— Exercise aim —
Below are entries. Copy exactly the lines running from the line that holds "part by part.**" to the line that holds "a drained maximum.", with both ends included.

----- Input records

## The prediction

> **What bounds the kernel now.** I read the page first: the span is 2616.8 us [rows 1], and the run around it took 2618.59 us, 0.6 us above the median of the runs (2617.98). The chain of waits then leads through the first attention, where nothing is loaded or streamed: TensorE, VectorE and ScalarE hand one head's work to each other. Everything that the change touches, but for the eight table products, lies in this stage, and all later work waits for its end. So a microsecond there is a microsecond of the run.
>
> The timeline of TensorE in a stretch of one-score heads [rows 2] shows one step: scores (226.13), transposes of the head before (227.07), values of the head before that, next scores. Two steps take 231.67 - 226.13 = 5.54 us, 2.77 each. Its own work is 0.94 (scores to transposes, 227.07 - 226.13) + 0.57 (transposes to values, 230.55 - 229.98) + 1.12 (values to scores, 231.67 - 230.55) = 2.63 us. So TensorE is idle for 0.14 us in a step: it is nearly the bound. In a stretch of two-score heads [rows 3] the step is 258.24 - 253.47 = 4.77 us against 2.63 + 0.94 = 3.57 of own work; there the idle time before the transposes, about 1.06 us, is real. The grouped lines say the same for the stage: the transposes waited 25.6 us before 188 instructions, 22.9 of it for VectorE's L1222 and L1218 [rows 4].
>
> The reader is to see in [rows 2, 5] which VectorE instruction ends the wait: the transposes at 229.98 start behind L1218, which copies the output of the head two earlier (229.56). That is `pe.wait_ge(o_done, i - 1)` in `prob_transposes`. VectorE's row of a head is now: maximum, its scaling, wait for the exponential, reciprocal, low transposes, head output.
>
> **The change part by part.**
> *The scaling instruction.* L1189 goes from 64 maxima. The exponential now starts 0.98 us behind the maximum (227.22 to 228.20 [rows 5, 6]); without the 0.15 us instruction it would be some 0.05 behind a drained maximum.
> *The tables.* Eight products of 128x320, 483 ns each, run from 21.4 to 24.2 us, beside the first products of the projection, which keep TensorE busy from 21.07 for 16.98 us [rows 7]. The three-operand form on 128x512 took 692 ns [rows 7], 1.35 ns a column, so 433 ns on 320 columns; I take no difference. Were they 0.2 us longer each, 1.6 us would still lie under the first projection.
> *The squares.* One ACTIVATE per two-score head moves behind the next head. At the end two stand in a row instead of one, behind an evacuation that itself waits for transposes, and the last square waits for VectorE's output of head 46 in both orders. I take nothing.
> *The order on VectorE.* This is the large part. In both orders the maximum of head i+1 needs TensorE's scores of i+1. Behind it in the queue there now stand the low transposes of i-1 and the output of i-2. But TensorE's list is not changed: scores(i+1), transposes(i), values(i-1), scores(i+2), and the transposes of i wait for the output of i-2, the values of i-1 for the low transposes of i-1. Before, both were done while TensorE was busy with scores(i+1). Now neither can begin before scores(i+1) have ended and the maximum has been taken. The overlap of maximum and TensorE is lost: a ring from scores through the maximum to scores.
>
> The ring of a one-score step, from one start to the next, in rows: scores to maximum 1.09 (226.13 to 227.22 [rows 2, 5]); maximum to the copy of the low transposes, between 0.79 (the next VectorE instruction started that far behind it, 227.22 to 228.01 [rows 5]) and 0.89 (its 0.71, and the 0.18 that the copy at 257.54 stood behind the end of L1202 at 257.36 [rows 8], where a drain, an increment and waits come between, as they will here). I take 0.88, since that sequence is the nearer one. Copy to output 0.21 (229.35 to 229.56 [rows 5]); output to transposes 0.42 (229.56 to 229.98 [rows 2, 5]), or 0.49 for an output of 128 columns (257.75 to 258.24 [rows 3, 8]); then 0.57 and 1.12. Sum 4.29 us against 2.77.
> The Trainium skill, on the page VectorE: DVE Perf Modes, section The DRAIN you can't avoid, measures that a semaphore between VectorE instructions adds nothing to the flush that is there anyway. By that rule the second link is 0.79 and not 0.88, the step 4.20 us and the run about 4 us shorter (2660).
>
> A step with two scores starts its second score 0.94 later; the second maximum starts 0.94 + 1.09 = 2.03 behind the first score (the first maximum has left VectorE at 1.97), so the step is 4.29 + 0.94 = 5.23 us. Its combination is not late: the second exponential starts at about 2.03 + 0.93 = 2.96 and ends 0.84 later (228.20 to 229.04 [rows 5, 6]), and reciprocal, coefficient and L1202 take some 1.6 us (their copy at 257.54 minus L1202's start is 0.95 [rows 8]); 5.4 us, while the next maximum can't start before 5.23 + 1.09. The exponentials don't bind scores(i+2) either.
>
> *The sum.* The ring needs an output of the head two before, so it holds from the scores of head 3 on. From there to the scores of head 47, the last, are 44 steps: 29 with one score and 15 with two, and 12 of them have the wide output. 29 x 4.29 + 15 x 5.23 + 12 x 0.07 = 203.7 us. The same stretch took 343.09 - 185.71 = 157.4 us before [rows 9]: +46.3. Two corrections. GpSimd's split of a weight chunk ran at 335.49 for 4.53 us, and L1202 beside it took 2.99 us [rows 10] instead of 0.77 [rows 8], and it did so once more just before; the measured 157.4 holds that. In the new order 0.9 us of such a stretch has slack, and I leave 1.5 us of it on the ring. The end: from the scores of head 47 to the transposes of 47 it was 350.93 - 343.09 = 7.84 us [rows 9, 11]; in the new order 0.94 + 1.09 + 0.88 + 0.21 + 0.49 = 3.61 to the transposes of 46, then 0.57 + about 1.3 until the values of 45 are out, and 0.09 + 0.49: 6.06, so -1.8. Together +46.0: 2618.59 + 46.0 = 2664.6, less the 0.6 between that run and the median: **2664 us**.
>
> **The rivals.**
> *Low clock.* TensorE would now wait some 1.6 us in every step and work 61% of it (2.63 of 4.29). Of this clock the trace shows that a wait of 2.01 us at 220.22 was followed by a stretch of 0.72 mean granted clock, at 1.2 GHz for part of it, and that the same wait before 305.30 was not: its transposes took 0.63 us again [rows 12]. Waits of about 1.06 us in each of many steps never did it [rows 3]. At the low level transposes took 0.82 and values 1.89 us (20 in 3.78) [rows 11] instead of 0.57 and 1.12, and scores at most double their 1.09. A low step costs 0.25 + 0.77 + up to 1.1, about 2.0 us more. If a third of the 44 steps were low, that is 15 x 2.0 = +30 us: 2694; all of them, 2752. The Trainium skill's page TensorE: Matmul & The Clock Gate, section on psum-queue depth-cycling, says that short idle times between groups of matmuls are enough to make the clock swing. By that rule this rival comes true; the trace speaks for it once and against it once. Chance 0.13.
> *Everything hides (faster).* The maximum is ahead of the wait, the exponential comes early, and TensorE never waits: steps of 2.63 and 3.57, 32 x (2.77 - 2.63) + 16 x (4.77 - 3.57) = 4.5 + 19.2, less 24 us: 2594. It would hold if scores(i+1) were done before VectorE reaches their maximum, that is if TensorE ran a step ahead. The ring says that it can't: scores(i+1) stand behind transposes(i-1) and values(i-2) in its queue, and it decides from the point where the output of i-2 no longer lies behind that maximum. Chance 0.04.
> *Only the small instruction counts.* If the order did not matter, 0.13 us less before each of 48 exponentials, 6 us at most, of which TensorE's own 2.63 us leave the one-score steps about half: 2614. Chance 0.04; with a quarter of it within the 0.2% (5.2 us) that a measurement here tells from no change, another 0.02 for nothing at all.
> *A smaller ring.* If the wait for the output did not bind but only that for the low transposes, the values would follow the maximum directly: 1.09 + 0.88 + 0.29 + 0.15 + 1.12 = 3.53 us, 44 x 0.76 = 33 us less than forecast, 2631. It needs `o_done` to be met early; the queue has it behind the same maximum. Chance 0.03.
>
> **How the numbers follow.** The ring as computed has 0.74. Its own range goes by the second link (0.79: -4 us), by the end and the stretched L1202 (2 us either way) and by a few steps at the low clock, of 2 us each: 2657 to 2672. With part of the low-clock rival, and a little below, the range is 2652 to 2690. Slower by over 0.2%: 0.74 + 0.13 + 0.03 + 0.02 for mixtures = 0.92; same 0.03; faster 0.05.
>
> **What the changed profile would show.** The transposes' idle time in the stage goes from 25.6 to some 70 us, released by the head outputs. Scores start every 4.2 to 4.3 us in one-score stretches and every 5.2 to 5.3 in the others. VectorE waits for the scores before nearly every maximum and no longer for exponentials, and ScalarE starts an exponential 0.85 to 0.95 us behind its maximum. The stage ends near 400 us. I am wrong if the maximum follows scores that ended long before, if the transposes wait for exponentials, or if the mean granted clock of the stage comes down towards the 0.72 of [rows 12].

----------

— Exercise solution —
> **The change part by part.**
> *The scaling instruction.* L1189 goes from 64 maxima. The exponential now starts 0.98 us behind the maximum (227.22 to 228.20 [rows 5, 6]); without the 0.15 us instruction it would be some 0.05 behind a drained maximum.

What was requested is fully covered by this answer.